### Records from a collection
Content starts

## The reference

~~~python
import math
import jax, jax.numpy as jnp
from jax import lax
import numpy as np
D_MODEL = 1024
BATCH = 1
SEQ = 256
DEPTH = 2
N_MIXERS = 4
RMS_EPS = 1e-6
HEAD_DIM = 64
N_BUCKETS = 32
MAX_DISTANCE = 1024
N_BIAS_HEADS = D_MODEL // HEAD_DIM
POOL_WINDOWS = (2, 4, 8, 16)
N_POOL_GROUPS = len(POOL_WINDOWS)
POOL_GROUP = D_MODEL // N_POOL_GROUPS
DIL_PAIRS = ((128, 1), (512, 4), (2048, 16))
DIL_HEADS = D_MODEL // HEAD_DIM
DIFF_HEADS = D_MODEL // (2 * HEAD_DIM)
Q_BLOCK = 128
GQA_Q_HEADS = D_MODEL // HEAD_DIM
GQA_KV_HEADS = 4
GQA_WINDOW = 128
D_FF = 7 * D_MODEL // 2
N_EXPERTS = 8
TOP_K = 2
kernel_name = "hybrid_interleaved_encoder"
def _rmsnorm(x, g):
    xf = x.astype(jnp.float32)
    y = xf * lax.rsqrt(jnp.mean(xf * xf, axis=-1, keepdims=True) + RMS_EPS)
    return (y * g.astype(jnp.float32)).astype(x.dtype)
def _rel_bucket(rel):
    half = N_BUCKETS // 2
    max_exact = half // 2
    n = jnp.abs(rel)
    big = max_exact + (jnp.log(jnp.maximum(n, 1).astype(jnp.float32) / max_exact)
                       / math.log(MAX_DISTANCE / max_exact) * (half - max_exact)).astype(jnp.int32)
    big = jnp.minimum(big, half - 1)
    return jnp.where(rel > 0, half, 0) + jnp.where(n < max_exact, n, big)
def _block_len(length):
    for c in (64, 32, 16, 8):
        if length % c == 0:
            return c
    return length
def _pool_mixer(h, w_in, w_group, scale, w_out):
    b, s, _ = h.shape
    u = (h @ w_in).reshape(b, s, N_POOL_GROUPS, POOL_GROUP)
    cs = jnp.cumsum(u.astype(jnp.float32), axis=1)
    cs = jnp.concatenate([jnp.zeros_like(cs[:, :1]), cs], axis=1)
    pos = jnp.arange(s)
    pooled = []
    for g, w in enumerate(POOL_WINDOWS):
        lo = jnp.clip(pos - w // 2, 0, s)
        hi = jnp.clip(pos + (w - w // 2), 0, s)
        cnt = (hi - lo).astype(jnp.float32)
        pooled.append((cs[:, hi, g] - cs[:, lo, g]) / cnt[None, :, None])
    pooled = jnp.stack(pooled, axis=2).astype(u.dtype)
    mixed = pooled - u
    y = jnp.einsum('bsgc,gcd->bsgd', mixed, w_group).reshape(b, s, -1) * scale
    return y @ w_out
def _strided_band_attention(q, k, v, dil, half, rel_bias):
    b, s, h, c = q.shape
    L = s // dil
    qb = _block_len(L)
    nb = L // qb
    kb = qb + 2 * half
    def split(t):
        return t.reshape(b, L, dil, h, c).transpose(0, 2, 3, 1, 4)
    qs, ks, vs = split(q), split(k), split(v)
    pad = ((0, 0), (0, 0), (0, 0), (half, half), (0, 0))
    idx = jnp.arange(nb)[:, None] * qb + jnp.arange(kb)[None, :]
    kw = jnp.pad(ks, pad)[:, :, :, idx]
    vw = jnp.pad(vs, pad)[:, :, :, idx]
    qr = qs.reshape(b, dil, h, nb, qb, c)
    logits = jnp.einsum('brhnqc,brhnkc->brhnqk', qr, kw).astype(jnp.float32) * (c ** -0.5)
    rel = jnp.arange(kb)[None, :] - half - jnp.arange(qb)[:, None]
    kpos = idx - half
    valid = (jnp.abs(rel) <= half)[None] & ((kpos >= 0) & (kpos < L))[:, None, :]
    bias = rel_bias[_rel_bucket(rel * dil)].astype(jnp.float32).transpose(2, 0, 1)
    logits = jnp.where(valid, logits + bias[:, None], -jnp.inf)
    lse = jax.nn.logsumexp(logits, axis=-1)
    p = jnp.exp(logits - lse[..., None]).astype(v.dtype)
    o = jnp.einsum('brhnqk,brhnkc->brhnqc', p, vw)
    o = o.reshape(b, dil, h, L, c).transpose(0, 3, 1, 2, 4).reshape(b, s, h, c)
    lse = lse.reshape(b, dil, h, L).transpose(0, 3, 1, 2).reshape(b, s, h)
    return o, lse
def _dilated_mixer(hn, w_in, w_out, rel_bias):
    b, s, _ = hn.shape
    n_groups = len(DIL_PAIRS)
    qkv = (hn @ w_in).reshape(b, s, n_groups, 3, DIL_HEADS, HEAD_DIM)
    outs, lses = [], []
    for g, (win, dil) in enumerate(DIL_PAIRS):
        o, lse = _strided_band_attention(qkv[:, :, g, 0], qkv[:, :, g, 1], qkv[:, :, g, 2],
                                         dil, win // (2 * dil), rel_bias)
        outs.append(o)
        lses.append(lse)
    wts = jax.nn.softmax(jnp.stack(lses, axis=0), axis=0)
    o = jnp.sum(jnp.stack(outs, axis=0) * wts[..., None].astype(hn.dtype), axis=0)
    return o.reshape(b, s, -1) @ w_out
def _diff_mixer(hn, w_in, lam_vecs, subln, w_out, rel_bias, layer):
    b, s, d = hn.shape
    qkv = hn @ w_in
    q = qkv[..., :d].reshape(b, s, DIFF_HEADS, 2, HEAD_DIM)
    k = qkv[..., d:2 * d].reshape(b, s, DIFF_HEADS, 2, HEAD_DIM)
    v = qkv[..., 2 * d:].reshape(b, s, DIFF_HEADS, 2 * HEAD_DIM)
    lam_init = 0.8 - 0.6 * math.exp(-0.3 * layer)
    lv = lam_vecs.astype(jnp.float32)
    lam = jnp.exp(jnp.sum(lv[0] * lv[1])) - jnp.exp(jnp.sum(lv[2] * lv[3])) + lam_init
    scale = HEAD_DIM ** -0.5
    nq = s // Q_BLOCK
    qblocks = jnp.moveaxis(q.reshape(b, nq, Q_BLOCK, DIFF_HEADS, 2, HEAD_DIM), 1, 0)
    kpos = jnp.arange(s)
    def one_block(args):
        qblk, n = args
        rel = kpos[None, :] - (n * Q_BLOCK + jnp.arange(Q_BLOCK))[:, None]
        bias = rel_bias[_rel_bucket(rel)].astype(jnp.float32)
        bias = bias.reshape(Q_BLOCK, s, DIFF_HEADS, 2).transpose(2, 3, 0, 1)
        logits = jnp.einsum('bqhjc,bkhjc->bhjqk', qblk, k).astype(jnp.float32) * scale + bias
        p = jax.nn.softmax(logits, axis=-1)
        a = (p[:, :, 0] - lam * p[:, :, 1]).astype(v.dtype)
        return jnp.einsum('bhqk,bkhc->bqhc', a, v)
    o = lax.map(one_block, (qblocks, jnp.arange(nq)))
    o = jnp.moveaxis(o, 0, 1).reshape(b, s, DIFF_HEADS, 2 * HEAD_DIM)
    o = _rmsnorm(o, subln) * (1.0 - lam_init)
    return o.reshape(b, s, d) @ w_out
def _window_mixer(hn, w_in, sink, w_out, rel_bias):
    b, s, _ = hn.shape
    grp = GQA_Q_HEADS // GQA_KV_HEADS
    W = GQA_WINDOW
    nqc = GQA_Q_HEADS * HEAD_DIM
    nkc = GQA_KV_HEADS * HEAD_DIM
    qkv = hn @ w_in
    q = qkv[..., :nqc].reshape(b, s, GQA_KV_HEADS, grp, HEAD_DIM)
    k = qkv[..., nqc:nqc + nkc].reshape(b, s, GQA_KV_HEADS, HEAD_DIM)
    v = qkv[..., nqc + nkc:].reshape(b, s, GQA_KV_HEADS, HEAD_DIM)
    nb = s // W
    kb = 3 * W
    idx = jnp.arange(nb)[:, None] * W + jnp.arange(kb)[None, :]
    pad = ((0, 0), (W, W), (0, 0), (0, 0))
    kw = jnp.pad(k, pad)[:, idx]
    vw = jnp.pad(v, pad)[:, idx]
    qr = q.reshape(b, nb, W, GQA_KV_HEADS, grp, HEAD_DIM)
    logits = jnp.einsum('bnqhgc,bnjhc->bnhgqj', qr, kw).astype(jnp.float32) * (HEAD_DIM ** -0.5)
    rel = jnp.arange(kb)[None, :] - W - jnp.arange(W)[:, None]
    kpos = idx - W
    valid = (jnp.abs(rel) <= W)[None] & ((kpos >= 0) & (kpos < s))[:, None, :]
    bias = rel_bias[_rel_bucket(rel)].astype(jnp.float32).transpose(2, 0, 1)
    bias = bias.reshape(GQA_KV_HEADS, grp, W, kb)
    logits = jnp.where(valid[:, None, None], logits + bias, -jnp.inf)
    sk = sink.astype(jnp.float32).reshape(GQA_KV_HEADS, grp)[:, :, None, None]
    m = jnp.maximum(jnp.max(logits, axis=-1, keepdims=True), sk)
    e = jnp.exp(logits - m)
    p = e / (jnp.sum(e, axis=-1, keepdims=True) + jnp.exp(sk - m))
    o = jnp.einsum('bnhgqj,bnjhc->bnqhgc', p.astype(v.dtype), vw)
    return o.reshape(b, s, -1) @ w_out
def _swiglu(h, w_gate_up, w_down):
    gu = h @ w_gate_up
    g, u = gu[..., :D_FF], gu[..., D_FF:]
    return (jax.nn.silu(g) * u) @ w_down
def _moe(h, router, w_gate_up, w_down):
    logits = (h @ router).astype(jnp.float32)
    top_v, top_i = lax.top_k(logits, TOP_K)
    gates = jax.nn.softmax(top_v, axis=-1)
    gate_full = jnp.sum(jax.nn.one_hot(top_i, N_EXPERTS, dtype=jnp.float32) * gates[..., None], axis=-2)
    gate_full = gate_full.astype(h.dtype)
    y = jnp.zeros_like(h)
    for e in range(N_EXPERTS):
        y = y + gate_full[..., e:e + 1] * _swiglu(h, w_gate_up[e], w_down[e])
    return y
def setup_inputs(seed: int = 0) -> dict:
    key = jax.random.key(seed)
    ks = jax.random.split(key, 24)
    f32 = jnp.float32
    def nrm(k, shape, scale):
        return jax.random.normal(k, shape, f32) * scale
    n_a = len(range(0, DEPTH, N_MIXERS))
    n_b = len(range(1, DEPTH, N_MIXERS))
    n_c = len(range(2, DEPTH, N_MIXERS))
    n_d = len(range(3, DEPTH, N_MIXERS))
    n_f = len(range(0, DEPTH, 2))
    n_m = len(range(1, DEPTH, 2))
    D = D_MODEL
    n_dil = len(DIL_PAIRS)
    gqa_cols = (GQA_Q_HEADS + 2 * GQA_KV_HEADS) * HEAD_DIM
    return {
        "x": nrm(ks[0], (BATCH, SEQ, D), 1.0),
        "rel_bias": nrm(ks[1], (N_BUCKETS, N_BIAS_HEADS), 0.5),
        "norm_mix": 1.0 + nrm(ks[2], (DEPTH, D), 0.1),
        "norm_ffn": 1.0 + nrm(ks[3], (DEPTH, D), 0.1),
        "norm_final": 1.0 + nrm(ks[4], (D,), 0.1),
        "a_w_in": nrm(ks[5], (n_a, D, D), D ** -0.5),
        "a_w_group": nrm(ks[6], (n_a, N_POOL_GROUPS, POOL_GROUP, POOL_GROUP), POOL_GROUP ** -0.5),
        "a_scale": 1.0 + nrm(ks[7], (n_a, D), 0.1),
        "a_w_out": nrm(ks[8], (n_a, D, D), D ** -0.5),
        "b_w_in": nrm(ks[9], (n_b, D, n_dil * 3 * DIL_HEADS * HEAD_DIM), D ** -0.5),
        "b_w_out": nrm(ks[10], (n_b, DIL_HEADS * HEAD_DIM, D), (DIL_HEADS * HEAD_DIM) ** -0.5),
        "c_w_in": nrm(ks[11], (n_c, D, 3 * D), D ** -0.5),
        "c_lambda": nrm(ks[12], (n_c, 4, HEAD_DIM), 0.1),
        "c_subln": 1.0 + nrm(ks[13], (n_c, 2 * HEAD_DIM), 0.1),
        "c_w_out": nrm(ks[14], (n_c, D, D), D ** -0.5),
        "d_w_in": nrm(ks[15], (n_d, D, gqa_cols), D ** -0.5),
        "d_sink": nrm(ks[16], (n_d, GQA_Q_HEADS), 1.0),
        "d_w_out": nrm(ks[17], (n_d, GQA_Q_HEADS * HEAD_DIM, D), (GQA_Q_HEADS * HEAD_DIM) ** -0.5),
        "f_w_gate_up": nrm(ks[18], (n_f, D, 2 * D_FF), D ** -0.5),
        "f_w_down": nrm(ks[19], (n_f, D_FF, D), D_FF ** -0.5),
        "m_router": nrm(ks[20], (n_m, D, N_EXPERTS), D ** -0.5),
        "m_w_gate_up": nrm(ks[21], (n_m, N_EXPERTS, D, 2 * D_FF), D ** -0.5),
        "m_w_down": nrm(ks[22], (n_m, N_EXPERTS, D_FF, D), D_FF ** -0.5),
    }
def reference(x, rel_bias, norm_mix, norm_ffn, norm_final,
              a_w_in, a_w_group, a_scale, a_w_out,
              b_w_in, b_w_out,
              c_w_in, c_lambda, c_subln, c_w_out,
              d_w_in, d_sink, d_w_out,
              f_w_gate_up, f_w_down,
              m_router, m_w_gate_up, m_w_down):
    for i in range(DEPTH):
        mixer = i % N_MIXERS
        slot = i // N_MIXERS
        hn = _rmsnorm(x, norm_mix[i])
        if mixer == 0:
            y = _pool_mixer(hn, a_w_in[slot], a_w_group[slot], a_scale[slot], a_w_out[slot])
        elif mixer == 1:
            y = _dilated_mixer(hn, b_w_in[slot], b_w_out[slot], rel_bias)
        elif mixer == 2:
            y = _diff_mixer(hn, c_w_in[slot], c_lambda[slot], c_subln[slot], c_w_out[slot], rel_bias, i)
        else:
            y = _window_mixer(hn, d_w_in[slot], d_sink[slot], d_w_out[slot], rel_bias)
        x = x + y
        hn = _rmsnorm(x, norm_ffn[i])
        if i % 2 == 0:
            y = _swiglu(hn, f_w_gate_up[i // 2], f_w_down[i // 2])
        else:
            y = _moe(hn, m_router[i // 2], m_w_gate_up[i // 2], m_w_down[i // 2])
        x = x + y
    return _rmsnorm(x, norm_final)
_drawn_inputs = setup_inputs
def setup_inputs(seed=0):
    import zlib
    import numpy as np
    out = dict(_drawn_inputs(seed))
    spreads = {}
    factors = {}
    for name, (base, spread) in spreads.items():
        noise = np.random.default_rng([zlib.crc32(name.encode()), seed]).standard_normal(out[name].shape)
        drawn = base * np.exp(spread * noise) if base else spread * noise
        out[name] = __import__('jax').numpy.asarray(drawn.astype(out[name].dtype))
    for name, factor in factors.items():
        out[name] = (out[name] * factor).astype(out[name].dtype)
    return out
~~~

Content ends

### Brief
Go through the records above and copy every line with the word "keepdims".

### Response area
    y = xf * lax.rsqrt(jnp.mean(xf * xf, axis=-1, keepdims=True) + RMS_EPS)
    m = jnp.maximum(jnp.max(logits, axis=-1, keepdims=True), sk)
    p = e / (jnp.sum(e, axis=-1, keepdims=True) + jnp.exp(sk - m))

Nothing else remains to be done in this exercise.